Would you output each record exactly as it stands?

◇ ◇ ◇ ◇

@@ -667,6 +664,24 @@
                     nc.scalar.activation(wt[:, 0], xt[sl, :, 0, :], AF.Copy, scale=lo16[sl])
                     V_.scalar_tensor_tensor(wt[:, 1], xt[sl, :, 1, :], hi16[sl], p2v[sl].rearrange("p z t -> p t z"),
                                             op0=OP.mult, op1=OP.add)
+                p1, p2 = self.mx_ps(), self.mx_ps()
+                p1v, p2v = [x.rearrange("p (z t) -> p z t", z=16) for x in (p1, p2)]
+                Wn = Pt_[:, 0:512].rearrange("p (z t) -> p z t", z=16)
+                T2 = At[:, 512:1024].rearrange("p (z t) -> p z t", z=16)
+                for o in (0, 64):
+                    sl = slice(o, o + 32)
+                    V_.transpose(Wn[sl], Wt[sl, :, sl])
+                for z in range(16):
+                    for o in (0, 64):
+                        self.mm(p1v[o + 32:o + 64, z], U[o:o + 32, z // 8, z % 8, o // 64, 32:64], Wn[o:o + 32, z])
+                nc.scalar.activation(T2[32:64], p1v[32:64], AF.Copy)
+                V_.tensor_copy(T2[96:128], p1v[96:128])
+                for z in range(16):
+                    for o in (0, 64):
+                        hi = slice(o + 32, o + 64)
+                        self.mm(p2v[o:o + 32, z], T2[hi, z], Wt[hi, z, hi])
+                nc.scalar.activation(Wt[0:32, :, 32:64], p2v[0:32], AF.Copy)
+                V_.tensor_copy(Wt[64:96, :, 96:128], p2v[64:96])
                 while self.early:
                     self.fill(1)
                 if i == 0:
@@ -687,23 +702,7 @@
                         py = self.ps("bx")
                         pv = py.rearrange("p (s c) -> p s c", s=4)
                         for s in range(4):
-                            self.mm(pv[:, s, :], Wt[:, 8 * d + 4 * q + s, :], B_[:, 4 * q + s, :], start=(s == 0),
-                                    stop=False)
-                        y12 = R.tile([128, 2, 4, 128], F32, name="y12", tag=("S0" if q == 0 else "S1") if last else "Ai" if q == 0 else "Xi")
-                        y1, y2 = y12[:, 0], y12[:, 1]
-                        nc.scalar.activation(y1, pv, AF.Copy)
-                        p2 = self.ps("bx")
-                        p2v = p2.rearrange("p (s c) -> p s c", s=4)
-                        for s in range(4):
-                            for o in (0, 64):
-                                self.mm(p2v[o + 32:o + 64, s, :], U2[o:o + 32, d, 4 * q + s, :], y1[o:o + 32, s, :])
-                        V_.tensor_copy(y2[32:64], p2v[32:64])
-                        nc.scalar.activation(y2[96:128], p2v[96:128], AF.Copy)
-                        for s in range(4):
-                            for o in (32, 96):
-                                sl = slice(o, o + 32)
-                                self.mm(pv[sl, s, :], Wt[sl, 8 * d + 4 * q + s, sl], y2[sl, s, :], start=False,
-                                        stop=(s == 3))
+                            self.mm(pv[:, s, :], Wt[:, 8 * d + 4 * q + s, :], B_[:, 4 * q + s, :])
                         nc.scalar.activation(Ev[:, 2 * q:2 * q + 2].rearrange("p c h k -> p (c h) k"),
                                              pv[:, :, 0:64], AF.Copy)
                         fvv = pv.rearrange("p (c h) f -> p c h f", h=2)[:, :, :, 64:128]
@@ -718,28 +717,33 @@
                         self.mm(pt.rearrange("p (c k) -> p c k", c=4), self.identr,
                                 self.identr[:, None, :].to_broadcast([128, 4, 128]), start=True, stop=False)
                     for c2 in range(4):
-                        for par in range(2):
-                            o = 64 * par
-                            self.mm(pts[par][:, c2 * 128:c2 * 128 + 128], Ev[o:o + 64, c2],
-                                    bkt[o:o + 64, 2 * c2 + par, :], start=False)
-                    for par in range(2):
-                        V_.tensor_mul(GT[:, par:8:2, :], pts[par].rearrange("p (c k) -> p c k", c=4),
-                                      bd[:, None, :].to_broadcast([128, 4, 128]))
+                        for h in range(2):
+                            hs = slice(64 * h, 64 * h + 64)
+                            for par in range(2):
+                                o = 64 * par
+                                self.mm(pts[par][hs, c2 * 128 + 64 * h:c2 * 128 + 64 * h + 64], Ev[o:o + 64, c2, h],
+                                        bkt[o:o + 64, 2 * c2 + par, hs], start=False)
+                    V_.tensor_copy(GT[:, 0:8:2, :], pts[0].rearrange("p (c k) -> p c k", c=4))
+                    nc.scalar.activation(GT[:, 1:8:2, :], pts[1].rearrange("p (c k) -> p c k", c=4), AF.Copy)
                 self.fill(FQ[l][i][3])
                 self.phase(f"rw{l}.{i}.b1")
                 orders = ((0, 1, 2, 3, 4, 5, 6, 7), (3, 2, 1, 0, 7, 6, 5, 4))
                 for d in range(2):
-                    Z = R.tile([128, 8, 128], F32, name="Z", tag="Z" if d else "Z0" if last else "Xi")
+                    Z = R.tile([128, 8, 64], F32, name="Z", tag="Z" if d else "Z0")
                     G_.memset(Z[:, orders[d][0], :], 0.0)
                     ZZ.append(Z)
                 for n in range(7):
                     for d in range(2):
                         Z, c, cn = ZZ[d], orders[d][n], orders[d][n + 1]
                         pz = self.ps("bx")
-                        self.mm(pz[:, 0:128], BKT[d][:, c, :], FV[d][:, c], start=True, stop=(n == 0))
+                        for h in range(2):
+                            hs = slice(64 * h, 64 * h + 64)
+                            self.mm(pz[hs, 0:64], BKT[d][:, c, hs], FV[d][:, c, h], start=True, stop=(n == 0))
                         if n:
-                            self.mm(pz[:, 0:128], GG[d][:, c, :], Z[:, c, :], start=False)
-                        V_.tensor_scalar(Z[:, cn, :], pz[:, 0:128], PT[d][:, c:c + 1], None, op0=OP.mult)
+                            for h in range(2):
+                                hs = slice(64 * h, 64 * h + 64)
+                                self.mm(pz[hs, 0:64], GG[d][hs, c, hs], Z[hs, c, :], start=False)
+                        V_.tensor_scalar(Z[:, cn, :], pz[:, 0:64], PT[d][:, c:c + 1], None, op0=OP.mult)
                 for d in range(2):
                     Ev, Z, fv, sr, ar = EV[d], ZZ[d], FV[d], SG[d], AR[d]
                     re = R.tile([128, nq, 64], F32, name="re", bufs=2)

◇ ◇ ◇ ◇

_RESULT_:
@@ -667,6 +664,24 @@
                     nc.scalar.activation(wt[:, 0], xt[sl, :, 0, :], AF.Copy, scale=lo16[sl])
                     V_.scalar_tensor_tensor(wt[:, 1], xt[sl, :, 1, :], hi16[sl], p2v[sl].rearrange("p z t -> p t z"),
                                             op0=OP.mult, op1=OP.add)
+                p1, p2 = self.mx_ps(), self.mx_ps()
+                p1v, p2v = [x.rearrange("p (z t) -> p z t", z=16) for x in (p1, p2)]
+                Wn = Pt_[:, 0:512].rearrange("p (z t) -> p z t", z=16)
+                T2 = At[:, 512:1024].rearrange("p (z t) -> p z t", z=16)
+                for o in (0, 64):
+                    sl = slice(o, o + 32)
+                    V_.transpose(Wn[sl], Wt[sl, :, sl])
+                for z in range(16):
+                    for o in (0, 64):
+                        self.mm(p1v[o + 32:o + 64, z], U[o:o + 32, z // 8, z % 8, o // 64, 32:64], Wn[o:o + 32, z])
+                nc.scalar.activation(T2[32:64], p1v[32:64], AF.Copy)
+                V_.tensor_copy(T2[96:128], p1v[96:128])
+                for z in range(16):
+                    for o in (0, 64):
+                        hi = slice(o + 32, o + 64)
+                        self.mm(p2v[o:o + 32, z], T2[hi, z], Wt[hi, z, hi])
+                nc.scalar.activation(Wt[0:32, :, 32:64], p2v[0:32], AF.Copy)
+                V_.tensor_copy(Wt[64:96, :, 96:128], p2v[64:96])
                 while self.early:
                     self.fill(1)
                 if i == 0:
@@ -687,23 +702,7 @@
                         py = self.ps("bx")
                         pv = py.rearrange("p (s c) -> p s c", s=4)
                         for s in range(4):
-                            self.mm(pv[:, s, :], Wt[:, 8 * d + 4 * q + s, :], B_[:, 4 * q + s, :], start=(s == 0),
-                                    stop=False)
-                        y12 = R.tile([128, 2, 4, 128], F32, name="y12", tag=("S0" if q == 0 else "S1") if last else "Ai" if q == 0 else "Xi")
-                        y1, y2 = y12[:, 0], y12[:, 1]
-                        nc.scalar.activation(y1, pv, AF.Copy)
-                        p2 = self.ps("bx")
-                        p2v = p2.rearrange("p (s c) -> p s c", s=4)
-                        for s in range(4):
-                            for o in (0, 64):
-                                self.mm(p2v[o + 32:o + 64, s, :], U2[o:o + 32, d, 4 * q + s, :], y1[o:o + 32, s, :])
-                        V_.tensor_copy(y2[32:64], p2v[32:64])
-                        nc.scalar.activation(y2[96:128], p2v[96:128], AF.Copy)
-                        for s in range(4):
-                            for o in (32, 96):
-                                sl = slice(o, o + 32)
-                                self.mm(pv[sl, s, :], Wt[sl, 8 * d + 4 * q + s, sl], y2[sl, s, :], start=False,
-                                        stop=(s == 3))
+                            self.mm(pv[:, s, :], Wt[:, 8 * d + 4 * q + s, :], B_[:, 4 * q + s, :])
                         nc.scalar.activation(Ev[:, 2 * q:2 * q + 2].rearrange("p c h k -> p (c h) k"),
                                              pv[:, :, 0:64], AF.Copy)
                         fvv = pv.rearrange("p (c h) f -> p c h f", h=2)[:, :, :, 64:128]
@@ -718,28 +717,33 @@
                         self.mm(pt.rearrange("p (c k) -> p c k", c=4), self.identr,
                                 self.identr[:, None, :].to_broadcast([128, 4, 128]), start=True, stop=False)
                     for c2 in range(4):
-                        for par in range(2):
-                            o = 64 * par
-                            self.mm(pts[par][:, c2 * 128:c2 * 128 + 128], Ev[o:o + 64, c2],
-                                    bkt[o:o + 64, 2 * c2 + par, :], start=False)
-                    for par in range(2):
-                        V_.tensor_mul(GT[:, par:8:2, :], pts[par].rearrange("p (c k) -> p c k", c=4),
-                                      bd[:, None, :].to_broadcast([128, 4, 128]))
+                        for h in range(2):
+                            hs = slice(64 * h, 64 * h + 64)
+                            for par in range(2):
+                                o = 64 * par
+                                self.mm(pts[par][hs, c2 * 128 + 64 * h:c2 * 128 + 64 * h + 64], Ev[o:o + 64, c2, h],
+                                        bkt[o:o + 64, 2 * c2 + par, hs], start=False)
+                    V_.tensor_copy(GT[:, 0:8:2, :], pts[0].rearrange("p (c k) -> p c k", c=4))
+                    nc.scalar.activation(GT[:, 1:8:2, :], pts[1].rearrange("p (c k) -> p c k", c=4), AF.Copy)
                 self.fill(FQ[l][i][3])
                 self.phase(f"rw{l}.{i}.b1")
                 orders = ((0, 1, 2, 3, 4, 5, 6, 7), (3, 2, 1, 0, 7, 6, 5, 4))
                 for d in range(2):
-                    Z = R.tile([128, 8, 128], F32, name="Z", tag="Z" if d else "Z0" if last else "Xi")
+                    Z = R.tile([128, 8, 64], F32, name="Z", tag="Z" if d else "Z0")
                     G_.memset(Z[:, orders[d][0], :], 0.0)
                     ZZ.append(Z)
                 for n in range(7):
                     for d in range(2):
                         Z, c, cn = ZZ[d], orders[d][n], orders[d][n + 1]
                         pz = self.ps("bx")
-                        self.mm(pz[:, 0:128], BKT[d][:, c, :], FV[d][:, c], start=True, stop=(n == 0))
+                        for h in range(2):
+                            hs = slice(64 * h, 64 * h + 64)
+                            self.mm(pz[hs, 0:64], BKT[d][:, c, hs], FV[d][:, c, h], start=True, stop=(n == 0))
                         if n:
-                            self.mm(pz[:, 0:128], GG[d][:, c, :], Z[:, c, :], start=False)
-                        V_.tensor_scalar(Z[:, cn, :], pz[:, 0:128], PT[d][:, c:c + 1], None, op0=OP.mult)
+                            for h in range(2):
+                                hs = slice(64 * h, 64 * h + 64)
+                                self.mm(pz[hs, 0:64], GG[d][hs, c, hs], Z[hs, c, :], start=False)
+                        V_.tensor_scalar(Z[:, cn, :], pz[:, 0:64], PT[d][:, c:c + 1], None, op0=OP.mult)
                 for d in range(2):
                     Ev, Z, fv, sr, ar = EV[d], ZZ[d], FV[d], SG[d], AR[d]
                     re = R.tile([128, nq, 64], F32, name="re", bufs=2)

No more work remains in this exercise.